From the line with "### What carries over to other kernels?" to the final line of the records, every line is to be duplicated exactly, both of those lines included.

(Recorded data)
########

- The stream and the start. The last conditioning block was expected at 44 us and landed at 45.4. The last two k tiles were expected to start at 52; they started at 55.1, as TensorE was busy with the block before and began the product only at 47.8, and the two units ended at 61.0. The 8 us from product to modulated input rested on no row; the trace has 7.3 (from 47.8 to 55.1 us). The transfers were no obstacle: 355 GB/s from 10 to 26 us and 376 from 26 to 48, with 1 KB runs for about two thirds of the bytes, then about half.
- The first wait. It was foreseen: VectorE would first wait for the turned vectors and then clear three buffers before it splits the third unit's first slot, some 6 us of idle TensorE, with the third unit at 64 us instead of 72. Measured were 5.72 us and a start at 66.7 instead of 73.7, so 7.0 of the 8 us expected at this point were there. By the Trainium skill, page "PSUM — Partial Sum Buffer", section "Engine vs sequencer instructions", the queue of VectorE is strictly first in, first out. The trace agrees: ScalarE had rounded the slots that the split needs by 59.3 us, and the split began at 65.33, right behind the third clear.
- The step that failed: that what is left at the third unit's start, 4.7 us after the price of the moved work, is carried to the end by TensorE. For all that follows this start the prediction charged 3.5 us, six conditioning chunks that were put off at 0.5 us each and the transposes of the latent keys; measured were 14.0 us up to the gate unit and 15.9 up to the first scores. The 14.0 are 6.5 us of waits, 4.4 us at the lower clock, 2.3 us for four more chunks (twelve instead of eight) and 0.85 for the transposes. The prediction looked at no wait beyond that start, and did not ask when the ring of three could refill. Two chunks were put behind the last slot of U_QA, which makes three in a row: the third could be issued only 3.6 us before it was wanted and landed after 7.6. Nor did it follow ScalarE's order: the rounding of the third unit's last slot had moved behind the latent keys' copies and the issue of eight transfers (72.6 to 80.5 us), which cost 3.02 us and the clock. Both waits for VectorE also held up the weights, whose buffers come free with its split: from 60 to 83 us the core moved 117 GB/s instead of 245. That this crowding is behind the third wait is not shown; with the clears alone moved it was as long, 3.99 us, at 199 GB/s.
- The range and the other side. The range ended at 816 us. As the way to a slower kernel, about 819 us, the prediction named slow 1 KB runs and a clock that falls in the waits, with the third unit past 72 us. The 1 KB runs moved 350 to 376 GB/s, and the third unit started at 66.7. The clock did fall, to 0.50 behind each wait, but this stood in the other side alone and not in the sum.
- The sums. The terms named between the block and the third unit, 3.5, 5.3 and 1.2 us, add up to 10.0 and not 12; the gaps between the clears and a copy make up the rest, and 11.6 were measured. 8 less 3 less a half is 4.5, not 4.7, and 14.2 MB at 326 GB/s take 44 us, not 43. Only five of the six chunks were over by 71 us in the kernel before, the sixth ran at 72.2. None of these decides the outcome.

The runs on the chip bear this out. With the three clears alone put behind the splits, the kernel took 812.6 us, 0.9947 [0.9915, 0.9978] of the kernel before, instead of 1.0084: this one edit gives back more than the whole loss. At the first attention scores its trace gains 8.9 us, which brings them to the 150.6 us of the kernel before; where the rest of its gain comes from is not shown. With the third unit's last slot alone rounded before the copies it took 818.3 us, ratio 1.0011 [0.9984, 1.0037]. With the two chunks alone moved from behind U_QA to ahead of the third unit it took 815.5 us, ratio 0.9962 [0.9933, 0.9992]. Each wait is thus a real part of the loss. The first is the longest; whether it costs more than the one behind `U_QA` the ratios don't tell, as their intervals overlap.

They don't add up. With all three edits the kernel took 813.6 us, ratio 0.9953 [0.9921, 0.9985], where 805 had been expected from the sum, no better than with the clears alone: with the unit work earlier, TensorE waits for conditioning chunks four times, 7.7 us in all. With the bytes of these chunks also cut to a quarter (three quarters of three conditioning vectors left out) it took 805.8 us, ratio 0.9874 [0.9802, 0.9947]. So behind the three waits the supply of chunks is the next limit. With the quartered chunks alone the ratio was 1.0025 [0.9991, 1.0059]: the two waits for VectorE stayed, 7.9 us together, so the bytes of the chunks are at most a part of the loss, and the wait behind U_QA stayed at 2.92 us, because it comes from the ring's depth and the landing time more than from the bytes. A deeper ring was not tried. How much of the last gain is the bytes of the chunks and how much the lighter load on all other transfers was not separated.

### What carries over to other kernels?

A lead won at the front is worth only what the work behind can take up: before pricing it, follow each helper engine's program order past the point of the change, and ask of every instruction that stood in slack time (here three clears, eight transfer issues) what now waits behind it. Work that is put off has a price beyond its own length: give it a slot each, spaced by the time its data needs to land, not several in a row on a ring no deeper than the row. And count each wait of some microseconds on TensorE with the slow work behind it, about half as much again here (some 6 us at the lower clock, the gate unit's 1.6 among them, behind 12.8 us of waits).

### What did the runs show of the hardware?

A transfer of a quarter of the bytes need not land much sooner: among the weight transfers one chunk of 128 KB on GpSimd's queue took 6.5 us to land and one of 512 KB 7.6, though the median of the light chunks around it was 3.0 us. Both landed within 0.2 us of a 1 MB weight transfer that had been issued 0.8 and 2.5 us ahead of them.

########

— Answer to this problem —
### What carries over to other kernels?

A lead won at the front is worth only what the work behind can take up: before pricing it, follow each helper engine's program order past the point of the change, and ask of every instruction that stood in slack time (here three clears, eight transfer issues) what now waits behind it. Work that is put off has a price beyond its own length: give it a slot each, spaced by the time its data needs to land, not several in a row on a ring no deeper than the row. And count each wait of some microseconds on TensorE with the slow work behind it, about half as much again here (some 6 us at the lower clock, the gate unit's 1.6 among them, behind 12.8 us of waits).

### What did the runs show of the hardware?

A transfer of a quarter of the bytes need not land much sooner: among the weight transfers one chunk of 128 KB on GpSimd's queue took 6.5 us to land and one of 512 KB 7.6, though the median of the light chunks around it was 3.0 us. Both landed within 0.2 us of a 1 MB weight transfer that had been issued 0.8 and 2.5 us ahead of them.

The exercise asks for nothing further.